§ Task requirements: From the entries below, please output exactly the lines starting at the one containing "- Linear gates" and ending at the one containing "3. Diagonal matmul.", both included.

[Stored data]
+ + + + + + +

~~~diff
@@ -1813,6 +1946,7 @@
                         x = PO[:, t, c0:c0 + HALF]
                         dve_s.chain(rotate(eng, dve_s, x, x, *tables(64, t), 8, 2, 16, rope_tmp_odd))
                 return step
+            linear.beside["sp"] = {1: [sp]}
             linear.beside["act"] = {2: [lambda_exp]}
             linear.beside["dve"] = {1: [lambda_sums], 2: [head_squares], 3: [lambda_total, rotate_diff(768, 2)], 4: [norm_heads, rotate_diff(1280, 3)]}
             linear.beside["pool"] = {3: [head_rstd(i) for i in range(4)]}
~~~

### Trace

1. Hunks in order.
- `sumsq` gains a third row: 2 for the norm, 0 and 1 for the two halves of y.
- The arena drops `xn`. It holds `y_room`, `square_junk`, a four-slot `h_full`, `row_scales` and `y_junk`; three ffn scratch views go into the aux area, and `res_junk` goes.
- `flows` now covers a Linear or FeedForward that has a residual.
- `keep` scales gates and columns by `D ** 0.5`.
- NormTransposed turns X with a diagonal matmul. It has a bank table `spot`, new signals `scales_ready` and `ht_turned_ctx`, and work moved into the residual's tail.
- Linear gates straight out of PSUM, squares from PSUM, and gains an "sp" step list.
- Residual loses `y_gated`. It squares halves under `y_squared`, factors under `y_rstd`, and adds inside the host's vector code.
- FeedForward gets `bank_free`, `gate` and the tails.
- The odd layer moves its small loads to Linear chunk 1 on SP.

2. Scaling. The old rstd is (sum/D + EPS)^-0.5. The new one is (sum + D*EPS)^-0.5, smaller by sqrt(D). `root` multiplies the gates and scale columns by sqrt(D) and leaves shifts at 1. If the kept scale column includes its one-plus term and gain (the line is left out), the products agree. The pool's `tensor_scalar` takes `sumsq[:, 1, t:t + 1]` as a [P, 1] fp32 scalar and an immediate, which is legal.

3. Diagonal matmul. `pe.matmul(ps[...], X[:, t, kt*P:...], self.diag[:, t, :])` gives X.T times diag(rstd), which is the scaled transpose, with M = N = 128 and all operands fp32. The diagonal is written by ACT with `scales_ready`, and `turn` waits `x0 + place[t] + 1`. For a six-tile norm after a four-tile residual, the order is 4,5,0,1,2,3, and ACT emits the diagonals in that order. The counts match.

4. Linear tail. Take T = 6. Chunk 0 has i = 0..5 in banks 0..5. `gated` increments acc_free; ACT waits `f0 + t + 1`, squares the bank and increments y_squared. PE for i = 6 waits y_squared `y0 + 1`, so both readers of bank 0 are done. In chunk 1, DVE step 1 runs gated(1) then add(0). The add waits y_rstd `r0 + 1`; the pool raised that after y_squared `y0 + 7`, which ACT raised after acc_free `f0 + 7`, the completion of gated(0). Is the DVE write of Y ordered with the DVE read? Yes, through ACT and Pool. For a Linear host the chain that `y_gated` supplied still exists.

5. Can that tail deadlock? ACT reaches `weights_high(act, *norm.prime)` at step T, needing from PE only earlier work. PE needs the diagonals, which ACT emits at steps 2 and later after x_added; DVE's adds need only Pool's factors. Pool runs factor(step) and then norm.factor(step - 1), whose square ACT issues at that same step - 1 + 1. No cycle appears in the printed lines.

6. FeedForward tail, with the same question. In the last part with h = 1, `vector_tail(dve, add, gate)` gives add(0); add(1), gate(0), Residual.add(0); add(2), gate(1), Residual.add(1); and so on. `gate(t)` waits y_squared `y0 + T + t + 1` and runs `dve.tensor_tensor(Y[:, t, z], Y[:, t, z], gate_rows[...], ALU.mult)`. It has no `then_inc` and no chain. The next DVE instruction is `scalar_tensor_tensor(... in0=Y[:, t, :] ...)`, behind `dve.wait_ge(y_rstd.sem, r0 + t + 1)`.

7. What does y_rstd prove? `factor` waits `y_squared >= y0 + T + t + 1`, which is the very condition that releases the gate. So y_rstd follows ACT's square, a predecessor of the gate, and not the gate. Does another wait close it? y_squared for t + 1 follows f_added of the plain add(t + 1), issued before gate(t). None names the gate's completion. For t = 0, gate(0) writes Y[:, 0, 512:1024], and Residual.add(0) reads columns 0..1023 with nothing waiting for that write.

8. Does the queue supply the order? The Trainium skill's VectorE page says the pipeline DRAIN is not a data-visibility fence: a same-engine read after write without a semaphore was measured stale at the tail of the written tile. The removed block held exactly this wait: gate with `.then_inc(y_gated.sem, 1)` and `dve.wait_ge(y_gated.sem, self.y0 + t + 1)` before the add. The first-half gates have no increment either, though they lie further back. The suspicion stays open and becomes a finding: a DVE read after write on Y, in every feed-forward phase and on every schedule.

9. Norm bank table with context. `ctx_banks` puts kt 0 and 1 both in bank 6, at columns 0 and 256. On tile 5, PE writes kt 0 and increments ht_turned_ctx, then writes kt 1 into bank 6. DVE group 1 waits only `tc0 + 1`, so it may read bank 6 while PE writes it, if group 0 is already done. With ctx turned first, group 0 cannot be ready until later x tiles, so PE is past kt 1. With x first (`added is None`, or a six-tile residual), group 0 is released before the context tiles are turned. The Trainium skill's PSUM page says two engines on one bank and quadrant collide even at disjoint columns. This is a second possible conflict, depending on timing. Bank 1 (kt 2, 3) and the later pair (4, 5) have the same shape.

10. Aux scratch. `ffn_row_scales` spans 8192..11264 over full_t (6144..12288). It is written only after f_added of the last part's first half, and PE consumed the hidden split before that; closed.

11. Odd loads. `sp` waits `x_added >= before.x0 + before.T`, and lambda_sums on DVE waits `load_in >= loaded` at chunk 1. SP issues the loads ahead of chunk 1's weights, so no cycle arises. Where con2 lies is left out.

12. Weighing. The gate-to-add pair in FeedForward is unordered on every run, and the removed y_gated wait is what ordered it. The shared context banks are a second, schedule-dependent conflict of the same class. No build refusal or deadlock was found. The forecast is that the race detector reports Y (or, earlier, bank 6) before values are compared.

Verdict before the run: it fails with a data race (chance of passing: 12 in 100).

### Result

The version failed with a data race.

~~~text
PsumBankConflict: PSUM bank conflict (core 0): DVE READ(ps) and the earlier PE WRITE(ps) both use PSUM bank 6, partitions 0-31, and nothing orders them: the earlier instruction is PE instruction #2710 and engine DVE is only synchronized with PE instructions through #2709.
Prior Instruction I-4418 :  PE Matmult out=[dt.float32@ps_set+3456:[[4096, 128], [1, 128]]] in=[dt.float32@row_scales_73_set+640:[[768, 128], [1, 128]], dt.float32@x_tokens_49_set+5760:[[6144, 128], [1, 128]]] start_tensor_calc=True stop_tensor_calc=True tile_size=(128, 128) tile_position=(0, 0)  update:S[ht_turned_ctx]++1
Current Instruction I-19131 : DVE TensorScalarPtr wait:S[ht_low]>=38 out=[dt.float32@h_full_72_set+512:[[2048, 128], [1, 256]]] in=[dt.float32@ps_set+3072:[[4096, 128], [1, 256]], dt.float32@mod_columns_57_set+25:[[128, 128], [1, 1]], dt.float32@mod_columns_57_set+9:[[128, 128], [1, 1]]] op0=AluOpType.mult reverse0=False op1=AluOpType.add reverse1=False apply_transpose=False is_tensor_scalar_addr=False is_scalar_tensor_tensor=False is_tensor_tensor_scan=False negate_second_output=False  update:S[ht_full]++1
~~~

+ + + + + + +

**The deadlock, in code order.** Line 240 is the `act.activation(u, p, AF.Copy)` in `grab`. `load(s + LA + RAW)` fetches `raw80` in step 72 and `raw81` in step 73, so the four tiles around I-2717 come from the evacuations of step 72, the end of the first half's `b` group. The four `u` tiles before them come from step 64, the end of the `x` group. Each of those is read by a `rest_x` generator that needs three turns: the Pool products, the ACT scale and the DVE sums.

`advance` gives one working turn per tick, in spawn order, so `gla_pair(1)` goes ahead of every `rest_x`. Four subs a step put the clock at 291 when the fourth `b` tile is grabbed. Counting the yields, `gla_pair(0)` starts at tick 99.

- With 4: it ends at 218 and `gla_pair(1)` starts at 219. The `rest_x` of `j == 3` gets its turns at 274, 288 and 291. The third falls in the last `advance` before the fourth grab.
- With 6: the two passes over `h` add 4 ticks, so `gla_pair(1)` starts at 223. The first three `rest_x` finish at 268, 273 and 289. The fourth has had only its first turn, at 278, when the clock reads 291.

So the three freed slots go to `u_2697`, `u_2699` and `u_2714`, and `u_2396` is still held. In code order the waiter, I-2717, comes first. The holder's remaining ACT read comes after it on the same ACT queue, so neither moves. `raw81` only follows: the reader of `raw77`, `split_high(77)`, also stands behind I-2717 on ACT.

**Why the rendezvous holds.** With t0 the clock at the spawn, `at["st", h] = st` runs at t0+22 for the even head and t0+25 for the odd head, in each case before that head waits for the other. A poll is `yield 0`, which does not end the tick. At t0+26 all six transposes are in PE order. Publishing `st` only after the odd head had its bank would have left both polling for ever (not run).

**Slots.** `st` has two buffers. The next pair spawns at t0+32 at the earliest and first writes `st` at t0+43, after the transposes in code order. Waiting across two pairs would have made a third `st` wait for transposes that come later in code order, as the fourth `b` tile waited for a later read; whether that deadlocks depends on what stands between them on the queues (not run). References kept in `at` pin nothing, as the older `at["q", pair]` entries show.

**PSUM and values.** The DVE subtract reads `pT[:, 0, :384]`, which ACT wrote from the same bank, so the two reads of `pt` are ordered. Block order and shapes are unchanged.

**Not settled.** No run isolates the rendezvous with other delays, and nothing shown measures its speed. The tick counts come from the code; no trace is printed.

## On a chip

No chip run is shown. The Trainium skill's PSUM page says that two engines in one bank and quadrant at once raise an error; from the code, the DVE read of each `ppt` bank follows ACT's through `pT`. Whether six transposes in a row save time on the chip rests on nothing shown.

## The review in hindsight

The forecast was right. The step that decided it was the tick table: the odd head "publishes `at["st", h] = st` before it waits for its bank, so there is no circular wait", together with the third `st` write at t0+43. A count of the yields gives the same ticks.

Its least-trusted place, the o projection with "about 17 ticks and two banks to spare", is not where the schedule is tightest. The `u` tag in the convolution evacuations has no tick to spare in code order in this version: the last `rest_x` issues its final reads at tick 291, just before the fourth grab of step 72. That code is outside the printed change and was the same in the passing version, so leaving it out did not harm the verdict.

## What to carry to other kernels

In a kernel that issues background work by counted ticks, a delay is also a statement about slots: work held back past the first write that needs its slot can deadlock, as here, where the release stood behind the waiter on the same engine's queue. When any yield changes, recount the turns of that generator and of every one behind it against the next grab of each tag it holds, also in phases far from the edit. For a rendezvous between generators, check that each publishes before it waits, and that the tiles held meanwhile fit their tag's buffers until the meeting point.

+ + + + + + +

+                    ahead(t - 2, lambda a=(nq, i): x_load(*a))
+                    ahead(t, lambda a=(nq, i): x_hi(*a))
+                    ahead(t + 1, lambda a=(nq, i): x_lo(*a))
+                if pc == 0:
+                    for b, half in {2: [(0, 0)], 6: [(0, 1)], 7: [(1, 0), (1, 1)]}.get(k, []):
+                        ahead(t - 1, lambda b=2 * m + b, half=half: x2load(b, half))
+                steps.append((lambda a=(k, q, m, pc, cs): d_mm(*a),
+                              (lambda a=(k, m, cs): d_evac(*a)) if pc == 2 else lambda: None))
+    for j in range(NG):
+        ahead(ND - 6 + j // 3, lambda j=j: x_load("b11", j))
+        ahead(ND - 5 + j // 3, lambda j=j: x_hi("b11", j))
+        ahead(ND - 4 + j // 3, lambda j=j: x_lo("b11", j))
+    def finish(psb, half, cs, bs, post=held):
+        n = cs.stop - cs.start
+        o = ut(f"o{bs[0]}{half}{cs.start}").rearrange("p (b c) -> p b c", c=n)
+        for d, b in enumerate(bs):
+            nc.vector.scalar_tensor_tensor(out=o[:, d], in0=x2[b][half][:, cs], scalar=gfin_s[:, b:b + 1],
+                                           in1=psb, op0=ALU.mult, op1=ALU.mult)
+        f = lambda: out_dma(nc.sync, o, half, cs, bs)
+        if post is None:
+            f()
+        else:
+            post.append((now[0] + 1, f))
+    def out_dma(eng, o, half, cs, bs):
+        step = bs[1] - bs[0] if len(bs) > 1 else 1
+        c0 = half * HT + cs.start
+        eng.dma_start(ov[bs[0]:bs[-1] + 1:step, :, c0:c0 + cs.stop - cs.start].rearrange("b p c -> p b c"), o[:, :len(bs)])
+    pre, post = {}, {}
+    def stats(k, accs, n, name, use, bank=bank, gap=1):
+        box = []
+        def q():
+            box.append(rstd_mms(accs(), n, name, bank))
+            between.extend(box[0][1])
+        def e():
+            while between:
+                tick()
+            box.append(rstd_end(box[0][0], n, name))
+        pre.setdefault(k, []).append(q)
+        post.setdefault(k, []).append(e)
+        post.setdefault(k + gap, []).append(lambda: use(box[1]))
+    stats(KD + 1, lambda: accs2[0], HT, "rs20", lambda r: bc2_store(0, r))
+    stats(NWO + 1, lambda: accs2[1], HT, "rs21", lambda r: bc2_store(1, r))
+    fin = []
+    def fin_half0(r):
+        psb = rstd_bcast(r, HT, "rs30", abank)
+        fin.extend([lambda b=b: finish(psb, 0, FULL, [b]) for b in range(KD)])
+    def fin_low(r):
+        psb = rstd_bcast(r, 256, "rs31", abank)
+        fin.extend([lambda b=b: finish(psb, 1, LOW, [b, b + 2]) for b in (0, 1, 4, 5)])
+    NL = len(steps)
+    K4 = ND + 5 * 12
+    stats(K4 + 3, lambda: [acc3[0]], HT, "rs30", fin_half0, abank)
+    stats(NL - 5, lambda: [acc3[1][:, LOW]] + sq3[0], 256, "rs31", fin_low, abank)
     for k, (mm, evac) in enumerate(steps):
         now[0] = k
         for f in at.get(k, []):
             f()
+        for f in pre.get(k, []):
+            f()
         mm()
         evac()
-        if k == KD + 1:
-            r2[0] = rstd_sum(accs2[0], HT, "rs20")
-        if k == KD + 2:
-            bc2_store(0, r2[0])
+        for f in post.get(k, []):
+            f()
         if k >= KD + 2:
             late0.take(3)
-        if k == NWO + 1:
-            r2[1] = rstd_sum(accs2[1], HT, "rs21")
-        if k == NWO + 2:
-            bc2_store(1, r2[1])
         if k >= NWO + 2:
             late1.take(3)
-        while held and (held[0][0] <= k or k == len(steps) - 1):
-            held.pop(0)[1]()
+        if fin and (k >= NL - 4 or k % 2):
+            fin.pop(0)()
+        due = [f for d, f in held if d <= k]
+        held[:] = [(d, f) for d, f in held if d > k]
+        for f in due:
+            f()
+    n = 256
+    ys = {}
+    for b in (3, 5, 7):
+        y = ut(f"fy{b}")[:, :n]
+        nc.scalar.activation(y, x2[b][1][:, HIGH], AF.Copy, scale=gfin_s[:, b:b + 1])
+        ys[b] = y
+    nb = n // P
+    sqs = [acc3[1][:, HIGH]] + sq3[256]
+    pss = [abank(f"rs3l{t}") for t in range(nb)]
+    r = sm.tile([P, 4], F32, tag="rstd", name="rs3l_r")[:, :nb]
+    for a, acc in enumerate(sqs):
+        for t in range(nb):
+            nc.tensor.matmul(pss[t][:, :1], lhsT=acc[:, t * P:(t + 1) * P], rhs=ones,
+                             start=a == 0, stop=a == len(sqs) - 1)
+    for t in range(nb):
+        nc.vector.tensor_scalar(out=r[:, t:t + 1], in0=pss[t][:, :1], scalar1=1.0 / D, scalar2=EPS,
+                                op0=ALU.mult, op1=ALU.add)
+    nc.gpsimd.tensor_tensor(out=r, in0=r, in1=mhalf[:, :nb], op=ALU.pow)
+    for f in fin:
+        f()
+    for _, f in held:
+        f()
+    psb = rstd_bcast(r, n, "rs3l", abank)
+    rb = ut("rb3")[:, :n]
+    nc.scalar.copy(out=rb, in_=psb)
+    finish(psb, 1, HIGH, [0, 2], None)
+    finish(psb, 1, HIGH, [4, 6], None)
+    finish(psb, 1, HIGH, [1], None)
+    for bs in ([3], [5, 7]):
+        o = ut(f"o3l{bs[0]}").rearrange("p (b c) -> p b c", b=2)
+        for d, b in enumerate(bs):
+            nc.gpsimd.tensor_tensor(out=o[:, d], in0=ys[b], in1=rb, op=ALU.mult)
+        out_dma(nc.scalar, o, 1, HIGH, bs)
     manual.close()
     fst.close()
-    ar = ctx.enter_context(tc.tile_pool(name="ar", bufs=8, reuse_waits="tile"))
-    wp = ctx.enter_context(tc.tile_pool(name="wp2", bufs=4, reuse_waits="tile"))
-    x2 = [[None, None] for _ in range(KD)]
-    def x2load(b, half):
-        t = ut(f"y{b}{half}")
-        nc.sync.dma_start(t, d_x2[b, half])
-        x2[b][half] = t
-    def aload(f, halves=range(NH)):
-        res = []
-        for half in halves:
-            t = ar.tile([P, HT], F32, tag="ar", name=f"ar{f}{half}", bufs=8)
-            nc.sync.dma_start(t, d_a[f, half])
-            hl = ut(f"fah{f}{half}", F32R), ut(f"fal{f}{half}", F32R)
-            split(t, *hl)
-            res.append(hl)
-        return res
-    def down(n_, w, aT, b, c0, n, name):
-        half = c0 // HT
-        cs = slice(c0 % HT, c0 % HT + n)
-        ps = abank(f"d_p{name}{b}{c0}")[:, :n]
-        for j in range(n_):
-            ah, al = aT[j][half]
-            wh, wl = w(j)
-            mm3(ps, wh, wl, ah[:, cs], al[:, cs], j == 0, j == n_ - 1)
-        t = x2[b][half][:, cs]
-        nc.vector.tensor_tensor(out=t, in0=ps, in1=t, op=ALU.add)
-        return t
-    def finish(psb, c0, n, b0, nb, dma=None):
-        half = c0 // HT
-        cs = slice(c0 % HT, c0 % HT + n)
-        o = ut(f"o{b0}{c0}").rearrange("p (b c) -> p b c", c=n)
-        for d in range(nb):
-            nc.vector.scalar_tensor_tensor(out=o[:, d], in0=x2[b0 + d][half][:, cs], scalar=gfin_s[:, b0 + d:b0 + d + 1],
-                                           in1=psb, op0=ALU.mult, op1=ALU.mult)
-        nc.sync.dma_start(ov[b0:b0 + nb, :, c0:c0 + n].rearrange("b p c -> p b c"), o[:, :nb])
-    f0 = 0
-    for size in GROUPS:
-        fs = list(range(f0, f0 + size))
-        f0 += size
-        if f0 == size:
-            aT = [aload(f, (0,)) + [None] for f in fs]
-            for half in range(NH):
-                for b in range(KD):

+ + + + + + +

§ Problem solution:
- Linear gates straight out of PSUM, squares from PSUM, and gains an "sp" step list.
- Residual loses `y_gated`. It squares halves under `y_squared`, factors under `y_rstd`, and adds inside the host's vector code.
- FeedForward gets `bank_free`, `gate` and the tails.
- The odd layer moves its small loads to Linear chunk 1 on SP.

2. Scaling. The old rstd is (sum/D + EPS)^-0.5. The new one is (sum + D*EPS)^-0.5, smaller by sqrt(D). `root` multiplies the gates and scale columns by sqrt(D) and leaves shifts at 1. If the kept scale column includes its one-plus term and gain (the line is left out), the products agree. The pool's `tensor_scalar` takes `sumsq[:, 1, t:t + 1]` as a [P, 1] fp32 scalar and an immediate, which is legal.

3. Diagonal matmul. `pe.matmul(ps[...], X[:, t, kt*P:...], self.diag[:, t, :])` gives X.T times diag(rstd), which is the scaled transpose, with M = N = 128 and all operands fp32. The diagonal is written by ACT with `scales_ready`, and `turn` waits `x0 + place[t] + 1`. For a six-tile norm after a four-tile residual, the order is 4,5,0,1,2,3, and ACT emits the diagonals in that order. The counts match.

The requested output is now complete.